> _What the exercise asks_:
Each line from the one that contains "w_br_attn: float32 [1, 512, 1024]" to the last line of the records below must be restated word for word.

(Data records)

━━━

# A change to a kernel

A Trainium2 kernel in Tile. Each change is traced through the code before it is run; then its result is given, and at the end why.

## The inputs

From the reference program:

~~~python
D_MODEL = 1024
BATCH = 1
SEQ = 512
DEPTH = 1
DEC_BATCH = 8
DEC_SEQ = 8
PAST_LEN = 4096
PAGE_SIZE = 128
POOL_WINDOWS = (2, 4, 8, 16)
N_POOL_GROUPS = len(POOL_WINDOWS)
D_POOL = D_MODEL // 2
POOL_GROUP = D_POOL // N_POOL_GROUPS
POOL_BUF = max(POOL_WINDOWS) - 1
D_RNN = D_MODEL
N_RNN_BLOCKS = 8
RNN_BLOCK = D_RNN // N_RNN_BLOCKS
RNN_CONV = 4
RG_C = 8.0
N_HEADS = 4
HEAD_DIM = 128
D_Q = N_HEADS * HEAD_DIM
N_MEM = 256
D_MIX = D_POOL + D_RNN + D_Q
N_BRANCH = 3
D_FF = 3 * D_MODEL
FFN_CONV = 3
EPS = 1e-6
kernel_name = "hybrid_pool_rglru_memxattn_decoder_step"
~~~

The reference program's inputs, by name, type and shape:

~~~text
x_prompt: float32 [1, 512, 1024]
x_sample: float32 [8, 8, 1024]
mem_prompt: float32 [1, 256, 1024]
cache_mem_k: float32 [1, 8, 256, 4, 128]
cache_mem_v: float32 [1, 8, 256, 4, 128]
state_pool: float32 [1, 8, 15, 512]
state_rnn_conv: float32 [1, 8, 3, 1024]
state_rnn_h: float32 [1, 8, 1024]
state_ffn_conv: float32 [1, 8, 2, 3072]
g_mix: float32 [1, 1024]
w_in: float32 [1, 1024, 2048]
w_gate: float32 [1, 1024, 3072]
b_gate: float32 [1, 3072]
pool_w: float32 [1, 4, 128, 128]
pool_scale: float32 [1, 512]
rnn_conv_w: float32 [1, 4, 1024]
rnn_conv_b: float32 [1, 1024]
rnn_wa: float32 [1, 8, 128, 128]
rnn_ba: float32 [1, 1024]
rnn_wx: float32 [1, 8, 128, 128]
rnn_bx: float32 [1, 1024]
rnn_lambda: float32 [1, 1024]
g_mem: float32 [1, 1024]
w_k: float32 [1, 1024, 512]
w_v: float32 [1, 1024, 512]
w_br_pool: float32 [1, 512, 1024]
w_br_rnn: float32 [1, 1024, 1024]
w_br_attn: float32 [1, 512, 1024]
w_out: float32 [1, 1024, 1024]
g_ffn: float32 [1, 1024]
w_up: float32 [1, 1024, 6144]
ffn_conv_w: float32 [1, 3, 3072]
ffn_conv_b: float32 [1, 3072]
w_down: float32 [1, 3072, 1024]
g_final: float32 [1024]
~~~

━━━

> _Final answer_:
w_br_attn: float32 [1, 512, 1024]
w_out: float32 [1, 1024, 1024]
g_ffn: float32 [1, 1024]
w_up: float32 [1, 1024, 6144]
ffn_conv_w: float32 [1, 3, 3072]
ffn_conv_b: float32 [1, 3072]
w_down: float32 [1, 3072, 1024]
g_final: float32 [1024]
~~~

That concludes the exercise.